TASK PROMPT: The expected answer is every line from the material below that has the word "clock".

EXERCISE MATERIAL:
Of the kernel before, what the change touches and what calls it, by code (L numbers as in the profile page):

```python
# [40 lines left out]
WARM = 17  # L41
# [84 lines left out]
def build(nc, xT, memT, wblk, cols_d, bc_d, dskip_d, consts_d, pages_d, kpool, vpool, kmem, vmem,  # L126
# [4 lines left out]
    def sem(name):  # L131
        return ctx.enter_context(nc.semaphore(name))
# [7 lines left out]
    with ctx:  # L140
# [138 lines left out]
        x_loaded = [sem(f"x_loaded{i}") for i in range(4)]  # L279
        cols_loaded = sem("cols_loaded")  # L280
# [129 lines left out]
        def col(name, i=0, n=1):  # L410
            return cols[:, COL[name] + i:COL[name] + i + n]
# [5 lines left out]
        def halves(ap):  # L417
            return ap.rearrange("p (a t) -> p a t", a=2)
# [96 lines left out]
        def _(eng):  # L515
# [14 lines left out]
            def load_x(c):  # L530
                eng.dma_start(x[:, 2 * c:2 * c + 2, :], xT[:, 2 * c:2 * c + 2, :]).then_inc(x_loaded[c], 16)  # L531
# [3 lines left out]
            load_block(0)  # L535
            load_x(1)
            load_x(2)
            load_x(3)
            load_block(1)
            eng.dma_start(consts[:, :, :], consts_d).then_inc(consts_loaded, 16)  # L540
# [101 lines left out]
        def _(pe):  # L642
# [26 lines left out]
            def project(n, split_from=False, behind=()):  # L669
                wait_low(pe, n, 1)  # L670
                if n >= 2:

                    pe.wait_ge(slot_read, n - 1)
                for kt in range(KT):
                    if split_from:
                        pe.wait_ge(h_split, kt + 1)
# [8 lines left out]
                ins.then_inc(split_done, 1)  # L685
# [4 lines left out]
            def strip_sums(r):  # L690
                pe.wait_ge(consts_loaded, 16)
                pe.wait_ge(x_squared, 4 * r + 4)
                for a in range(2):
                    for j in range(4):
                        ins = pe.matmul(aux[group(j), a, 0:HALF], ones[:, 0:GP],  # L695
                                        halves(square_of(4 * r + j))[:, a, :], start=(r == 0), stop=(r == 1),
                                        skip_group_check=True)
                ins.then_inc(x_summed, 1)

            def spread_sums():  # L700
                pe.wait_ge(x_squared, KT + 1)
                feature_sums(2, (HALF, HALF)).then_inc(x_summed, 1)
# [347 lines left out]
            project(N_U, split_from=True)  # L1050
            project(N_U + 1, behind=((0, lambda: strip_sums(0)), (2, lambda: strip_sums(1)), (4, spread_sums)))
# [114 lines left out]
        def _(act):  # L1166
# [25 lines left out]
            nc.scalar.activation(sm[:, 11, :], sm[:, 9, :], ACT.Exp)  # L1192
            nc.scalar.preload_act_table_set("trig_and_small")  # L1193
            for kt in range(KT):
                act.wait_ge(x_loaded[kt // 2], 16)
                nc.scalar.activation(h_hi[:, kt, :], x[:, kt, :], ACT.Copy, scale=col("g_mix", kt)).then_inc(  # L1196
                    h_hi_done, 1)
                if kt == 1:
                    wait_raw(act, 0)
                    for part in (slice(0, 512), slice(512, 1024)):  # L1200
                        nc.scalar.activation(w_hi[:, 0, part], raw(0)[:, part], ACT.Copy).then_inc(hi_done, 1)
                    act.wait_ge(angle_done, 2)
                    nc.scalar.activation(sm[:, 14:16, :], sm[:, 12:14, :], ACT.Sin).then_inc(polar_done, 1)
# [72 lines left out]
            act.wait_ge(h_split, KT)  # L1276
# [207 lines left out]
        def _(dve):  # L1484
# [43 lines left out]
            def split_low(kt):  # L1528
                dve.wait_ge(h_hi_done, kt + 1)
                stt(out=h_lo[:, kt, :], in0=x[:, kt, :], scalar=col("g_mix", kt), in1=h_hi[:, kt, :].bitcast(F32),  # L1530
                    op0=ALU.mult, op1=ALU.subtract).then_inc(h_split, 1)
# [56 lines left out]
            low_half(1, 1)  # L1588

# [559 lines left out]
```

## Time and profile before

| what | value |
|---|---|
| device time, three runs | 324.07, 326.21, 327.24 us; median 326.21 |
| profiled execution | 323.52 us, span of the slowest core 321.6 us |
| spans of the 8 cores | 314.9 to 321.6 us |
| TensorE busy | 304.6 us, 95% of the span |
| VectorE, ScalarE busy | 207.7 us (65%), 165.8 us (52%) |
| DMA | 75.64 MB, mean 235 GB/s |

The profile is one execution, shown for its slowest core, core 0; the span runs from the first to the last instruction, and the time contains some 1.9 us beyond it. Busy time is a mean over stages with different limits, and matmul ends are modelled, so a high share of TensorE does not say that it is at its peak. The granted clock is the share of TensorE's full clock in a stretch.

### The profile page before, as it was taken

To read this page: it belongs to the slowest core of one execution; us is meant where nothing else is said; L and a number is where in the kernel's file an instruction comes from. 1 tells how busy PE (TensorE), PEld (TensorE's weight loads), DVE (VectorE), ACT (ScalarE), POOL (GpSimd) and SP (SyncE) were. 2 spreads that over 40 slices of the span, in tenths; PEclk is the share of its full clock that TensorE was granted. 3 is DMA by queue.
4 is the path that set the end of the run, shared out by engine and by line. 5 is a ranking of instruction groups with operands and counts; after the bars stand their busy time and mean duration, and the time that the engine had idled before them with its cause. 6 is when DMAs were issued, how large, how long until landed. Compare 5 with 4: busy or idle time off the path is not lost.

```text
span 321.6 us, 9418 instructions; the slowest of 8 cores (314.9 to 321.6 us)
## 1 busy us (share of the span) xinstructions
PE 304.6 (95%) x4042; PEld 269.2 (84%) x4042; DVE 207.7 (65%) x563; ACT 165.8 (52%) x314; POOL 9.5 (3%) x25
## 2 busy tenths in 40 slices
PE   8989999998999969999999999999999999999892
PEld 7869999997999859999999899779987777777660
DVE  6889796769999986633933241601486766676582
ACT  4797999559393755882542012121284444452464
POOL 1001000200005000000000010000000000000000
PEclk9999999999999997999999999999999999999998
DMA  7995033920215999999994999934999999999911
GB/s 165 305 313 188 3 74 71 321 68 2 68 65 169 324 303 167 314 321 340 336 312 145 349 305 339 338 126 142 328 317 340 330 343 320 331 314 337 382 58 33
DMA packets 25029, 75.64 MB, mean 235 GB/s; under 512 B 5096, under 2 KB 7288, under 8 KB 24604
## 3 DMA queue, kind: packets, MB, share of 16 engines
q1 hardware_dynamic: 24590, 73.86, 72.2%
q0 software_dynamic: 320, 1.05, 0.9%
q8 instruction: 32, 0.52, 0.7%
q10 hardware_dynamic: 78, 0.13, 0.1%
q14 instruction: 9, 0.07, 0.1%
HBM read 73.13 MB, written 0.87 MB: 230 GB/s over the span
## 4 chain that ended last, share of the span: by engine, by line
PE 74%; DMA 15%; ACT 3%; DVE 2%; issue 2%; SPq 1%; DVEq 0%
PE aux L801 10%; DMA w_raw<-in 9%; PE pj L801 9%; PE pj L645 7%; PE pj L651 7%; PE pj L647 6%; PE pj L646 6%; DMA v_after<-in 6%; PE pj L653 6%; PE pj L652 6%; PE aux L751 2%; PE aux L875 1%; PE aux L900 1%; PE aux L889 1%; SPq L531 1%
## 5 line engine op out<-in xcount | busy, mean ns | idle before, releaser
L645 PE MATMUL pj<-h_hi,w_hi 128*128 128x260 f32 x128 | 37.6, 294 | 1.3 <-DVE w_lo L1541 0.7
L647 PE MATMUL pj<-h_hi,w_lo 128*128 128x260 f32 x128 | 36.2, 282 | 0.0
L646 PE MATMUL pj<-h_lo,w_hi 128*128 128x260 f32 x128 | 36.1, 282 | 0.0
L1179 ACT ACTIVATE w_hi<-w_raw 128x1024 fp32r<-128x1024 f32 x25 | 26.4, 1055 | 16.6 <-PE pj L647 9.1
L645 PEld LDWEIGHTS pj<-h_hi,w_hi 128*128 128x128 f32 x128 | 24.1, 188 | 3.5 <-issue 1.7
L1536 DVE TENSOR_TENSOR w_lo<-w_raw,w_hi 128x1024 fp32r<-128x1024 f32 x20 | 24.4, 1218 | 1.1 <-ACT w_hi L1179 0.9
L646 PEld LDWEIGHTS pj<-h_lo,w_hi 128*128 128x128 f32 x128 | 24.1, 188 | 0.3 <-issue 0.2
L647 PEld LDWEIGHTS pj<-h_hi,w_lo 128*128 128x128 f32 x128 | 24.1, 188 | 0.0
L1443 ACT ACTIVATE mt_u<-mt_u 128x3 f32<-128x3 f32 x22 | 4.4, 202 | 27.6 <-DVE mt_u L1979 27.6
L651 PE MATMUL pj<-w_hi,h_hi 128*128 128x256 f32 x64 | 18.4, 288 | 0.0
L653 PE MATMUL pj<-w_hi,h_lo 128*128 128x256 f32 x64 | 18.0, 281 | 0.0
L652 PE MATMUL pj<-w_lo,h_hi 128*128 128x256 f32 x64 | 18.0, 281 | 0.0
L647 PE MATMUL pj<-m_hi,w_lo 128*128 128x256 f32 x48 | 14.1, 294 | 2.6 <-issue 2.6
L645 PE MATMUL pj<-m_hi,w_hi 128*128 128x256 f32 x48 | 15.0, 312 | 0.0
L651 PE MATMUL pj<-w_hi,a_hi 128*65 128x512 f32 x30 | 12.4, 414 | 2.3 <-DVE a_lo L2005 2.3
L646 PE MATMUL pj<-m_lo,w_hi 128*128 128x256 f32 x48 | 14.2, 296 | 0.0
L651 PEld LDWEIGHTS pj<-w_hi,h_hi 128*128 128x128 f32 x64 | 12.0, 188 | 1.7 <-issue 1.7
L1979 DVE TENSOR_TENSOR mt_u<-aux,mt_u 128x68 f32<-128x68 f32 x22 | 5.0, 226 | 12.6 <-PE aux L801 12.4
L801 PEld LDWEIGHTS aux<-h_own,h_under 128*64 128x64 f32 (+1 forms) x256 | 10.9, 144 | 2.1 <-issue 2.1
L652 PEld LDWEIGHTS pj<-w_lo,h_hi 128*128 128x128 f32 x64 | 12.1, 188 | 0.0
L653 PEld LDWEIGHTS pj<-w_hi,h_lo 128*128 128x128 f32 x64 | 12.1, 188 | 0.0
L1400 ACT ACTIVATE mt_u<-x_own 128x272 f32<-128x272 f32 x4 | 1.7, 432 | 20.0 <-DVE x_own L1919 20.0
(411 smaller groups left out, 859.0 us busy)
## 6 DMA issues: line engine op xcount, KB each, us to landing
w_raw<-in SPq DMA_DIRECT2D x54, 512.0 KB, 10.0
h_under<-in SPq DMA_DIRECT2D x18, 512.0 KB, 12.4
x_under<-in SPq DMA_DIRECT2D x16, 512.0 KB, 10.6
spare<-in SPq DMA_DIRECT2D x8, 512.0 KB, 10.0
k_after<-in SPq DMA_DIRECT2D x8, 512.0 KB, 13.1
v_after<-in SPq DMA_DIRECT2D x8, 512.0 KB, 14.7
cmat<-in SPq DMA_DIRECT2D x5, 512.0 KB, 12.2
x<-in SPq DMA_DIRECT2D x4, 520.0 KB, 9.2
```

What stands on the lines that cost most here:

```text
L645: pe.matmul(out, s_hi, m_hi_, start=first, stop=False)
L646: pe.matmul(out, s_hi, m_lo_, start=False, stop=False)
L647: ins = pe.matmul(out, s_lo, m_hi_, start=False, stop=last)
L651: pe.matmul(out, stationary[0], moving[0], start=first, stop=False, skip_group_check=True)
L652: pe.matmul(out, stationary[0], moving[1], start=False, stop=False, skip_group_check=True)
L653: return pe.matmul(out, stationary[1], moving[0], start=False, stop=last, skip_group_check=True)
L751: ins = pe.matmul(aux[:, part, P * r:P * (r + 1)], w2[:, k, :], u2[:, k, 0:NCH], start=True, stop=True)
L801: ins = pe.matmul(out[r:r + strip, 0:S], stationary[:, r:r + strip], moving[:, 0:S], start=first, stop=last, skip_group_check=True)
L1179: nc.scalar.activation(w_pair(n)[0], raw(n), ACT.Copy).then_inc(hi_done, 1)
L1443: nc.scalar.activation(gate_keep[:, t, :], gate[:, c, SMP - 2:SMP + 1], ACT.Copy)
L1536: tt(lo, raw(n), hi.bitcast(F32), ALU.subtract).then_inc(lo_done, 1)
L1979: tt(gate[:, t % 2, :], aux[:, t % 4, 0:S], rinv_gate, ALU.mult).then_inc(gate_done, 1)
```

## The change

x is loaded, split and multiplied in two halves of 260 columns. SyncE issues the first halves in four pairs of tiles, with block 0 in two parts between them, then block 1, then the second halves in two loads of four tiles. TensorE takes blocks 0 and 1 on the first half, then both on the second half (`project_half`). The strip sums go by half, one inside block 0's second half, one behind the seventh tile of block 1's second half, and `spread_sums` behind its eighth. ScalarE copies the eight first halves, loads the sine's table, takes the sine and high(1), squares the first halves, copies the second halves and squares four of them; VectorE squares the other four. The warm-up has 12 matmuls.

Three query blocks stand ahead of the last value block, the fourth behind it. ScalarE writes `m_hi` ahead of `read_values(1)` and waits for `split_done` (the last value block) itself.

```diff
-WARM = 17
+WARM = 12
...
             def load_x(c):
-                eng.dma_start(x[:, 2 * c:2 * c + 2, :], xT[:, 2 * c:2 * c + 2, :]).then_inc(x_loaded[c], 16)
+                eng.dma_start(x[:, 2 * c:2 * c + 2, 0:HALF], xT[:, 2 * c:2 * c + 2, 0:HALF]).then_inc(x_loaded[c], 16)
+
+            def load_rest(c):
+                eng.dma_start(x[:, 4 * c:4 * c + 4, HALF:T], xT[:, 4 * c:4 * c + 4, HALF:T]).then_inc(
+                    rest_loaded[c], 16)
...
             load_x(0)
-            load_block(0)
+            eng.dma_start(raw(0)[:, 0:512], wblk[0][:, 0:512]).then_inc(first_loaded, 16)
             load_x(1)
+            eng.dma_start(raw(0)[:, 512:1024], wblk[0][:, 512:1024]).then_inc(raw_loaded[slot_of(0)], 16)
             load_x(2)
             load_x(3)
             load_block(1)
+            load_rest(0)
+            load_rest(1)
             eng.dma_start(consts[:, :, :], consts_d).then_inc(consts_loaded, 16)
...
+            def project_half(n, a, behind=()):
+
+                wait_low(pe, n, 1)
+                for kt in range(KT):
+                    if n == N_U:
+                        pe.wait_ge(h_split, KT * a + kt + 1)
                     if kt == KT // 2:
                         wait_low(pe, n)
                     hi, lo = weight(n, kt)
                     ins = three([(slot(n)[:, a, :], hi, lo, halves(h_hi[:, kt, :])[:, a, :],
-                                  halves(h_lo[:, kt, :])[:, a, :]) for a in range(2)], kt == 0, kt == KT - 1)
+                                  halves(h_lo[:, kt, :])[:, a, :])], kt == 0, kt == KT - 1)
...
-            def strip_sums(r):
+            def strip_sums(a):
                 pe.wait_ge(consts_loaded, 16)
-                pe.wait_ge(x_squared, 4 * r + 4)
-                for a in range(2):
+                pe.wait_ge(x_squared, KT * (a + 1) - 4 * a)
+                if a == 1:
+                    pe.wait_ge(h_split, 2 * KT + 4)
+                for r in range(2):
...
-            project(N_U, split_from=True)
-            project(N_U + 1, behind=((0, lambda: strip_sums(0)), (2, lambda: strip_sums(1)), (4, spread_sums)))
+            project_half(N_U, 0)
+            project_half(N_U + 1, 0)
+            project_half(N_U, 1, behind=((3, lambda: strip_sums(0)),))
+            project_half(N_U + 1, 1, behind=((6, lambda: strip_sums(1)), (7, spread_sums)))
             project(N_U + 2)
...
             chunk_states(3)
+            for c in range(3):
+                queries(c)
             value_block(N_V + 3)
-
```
...
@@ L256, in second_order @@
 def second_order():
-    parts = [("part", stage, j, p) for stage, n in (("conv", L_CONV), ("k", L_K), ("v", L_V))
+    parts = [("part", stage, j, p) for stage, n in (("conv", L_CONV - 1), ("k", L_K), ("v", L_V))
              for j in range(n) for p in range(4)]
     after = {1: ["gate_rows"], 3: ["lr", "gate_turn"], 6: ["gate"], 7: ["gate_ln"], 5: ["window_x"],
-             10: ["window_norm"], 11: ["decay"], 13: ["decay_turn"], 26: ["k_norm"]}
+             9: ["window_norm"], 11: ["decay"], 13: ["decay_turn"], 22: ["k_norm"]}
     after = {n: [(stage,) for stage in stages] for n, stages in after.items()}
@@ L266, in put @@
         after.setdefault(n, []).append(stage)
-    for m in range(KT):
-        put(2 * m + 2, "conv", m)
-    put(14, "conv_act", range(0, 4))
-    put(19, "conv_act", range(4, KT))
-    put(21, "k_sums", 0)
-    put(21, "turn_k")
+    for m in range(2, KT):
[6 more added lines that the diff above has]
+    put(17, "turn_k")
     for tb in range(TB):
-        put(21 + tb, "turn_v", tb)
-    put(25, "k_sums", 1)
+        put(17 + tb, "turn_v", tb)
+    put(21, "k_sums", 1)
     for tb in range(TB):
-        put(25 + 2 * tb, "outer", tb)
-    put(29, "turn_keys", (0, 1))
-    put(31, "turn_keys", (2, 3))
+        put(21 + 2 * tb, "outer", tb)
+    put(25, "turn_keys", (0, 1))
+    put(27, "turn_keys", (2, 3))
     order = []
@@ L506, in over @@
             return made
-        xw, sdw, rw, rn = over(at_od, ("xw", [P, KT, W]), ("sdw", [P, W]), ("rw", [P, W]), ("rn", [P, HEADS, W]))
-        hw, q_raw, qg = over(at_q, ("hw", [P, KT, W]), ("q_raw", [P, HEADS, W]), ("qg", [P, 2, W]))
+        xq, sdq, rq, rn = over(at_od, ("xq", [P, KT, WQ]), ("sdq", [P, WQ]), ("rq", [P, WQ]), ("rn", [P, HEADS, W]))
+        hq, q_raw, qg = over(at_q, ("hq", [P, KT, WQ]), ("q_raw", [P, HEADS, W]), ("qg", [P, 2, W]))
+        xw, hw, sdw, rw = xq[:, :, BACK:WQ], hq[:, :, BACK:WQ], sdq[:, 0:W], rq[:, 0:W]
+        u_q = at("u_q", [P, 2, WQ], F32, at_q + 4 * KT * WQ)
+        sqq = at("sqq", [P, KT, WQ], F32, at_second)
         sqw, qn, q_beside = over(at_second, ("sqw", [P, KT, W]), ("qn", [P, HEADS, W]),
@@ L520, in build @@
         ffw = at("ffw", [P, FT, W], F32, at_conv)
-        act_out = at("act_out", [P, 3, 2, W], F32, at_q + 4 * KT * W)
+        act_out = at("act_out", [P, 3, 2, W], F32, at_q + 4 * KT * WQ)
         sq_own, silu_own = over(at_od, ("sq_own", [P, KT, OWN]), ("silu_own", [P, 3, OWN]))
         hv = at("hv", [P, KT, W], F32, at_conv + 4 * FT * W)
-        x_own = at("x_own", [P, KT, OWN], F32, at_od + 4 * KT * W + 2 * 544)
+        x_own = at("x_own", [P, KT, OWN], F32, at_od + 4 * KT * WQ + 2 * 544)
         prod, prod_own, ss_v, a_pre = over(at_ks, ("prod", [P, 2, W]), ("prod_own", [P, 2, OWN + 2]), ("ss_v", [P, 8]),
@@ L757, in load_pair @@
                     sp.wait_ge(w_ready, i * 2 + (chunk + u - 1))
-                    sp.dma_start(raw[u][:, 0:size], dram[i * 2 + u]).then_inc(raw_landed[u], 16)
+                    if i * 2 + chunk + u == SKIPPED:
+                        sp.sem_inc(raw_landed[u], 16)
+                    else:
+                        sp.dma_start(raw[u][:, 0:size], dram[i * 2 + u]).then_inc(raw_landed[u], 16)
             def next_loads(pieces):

RESPONSE AREA:
The profile is one execution, shown for its slowest core, core 0; the span runs from the first to the last instruction, and the time contains some 1.9 us beyond it. Busy time is a mean over stages with different limits, and matmul ends are modelled, so a high share of TensorE does not say that it is at its peak. The granted clock is the share of TensorE's full clock in a stretch.
To read this page: it belongs to the slowest core of one execution; us is meant where nothing else is said; L and a number is where in the kernel's file an instruction comes from. 1 tells how busy PE (TensorE), PEld (TensorE's weight loads), DVE (VectorE), ACT (ScalarE), POOL (GpSimd) and SP (SyncE) were. 2 spreads that over 40 slices of the span, in tenths; PEclk is the share of its full clock that TensorE was granted. 3 is DMA by queue.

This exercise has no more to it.